→ Goal of the exercise
Go through the listing below and list every line with "return".

→ Source material
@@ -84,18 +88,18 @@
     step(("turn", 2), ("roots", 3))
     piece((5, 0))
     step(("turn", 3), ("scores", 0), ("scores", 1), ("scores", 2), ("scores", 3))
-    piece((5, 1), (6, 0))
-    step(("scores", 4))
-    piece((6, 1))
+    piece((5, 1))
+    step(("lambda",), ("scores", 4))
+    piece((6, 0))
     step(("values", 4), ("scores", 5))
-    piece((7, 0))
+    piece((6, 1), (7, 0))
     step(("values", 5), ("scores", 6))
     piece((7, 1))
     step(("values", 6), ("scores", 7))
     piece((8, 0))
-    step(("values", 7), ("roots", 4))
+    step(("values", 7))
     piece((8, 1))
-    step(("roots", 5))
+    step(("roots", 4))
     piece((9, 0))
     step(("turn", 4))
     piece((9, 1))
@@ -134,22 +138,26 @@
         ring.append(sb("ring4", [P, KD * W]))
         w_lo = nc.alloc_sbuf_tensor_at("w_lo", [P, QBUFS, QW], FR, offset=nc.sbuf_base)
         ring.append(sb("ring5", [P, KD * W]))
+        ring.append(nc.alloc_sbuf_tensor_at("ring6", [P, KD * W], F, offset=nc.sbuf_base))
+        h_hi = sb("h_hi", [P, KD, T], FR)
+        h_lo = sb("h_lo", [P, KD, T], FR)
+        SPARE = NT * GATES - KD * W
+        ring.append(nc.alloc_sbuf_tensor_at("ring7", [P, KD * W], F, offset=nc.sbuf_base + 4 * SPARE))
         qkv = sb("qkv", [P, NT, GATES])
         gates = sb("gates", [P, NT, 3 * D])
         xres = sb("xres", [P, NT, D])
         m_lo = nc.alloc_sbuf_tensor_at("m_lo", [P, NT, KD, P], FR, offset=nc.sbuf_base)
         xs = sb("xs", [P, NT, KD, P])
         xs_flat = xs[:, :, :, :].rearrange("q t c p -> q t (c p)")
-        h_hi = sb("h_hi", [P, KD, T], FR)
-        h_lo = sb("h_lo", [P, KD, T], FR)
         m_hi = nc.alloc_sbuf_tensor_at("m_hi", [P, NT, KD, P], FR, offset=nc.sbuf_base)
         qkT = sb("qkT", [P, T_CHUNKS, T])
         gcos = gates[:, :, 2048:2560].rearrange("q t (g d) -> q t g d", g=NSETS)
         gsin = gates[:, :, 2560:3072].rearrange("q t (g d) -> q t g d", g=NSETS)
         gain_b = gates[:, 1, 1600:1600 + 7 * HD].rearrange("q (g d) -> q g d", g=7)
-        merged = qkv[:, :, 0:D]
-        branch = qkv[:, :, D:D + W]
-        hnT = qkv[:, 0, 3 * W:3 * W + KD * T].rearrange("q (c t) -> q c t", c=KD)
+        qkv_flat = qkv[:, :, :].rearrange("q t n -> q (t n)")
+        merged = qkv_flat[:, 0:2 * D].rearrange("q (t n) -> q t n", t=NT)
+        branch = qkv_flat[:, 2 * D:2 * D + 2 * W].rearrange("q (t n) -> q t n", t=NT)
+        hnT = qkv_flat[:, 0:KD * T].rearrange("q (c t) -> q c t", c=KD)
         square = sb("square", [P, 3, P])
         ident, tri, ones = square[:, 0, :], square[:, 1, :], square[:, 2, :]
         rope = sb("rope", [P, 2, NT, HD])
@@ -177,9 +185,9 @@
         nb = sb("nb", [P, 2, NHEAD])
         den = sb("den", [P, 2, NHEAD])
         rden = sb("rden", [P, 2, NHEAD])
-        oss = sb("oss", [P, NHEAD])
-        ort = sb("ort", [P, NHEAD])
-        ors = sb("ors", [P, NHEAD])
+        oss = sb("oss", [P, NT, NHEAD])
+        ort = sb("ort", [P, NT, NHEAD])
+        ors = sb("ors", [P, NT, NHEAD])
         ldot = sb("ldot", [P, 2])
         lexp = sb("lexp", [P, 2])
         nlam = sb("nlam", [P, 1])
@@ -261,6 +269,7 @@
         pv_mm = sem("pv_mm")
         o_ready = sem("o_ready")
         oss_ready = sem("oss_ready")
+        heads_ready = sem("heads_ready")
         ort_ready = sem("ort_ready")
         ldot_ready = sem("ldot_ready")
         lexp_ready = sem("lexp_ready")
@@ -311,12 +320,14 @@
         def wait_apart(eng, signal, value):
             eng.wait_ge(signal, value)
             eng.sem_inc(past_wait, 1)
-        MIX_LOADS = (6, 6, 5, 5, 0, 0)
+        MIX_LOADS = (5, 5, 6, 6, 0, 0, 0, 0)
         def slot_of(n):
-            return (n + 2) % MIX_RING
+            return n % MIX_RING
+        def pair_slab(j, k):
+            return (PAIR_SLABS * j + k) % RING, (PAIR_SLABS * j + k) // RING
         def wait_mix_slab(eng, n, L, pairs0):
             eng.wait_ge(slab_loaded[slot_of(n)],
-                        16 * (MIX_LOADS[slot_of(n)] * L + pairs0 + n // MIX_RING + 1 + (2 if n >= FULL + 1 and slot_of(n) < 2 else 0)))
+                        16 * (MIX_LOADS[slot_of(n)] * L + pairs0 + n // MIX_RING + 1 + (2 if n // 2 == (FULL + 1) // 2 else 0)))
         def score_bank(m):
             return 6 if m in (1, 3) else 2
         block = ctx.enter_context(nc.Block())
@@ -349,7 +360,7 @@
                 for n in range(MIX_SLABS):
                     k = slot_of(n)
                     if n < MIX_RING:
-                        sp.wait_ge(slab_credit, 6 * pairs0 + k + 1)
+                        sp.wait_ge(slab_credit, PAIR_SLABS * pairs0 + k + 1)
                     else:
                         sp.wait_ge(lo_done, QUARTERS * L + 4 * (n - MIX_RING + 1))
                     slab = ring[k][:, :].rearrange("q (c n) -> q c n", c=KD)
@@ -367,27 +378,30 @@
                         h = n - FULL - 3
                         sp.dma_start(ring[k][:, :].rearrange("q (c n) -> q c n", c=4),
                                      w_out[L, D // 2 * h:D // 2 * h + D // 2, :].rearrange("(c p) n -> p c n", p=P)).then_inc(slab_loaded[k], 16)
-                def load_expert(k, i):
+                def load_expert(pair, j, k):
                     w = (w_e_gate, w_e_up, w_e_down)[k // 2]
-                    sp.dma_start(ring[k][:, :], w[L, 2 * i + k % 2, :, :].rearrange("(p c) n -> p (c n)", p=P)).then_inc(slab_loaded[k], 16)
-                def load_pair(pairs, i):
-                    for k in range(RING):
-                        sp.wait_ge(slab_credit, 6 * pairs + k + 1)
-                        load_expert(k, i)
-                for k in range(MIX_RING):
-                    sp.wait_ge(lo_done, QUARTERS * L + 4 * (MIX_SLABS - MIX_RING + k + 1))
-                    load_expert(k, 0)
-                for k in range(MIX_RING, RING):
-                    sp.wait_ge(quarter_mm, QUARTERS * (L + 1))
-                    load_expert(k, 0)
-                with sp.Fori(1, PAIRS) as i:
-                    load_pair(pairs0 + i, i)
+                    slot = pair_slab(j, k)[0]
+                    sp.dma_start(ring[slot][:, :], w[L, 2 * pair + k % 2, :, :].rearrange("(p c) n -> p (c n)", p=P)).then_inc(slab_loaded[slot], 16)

→ Reply
-            return (n + 2) % MIX_RING
+            return n % MIX_RING
+            return (PAIR_SLABS * j + k) % RING, (PAIR_SLABS * j + k) // RING
             return 6 if m in (1, 3) else 2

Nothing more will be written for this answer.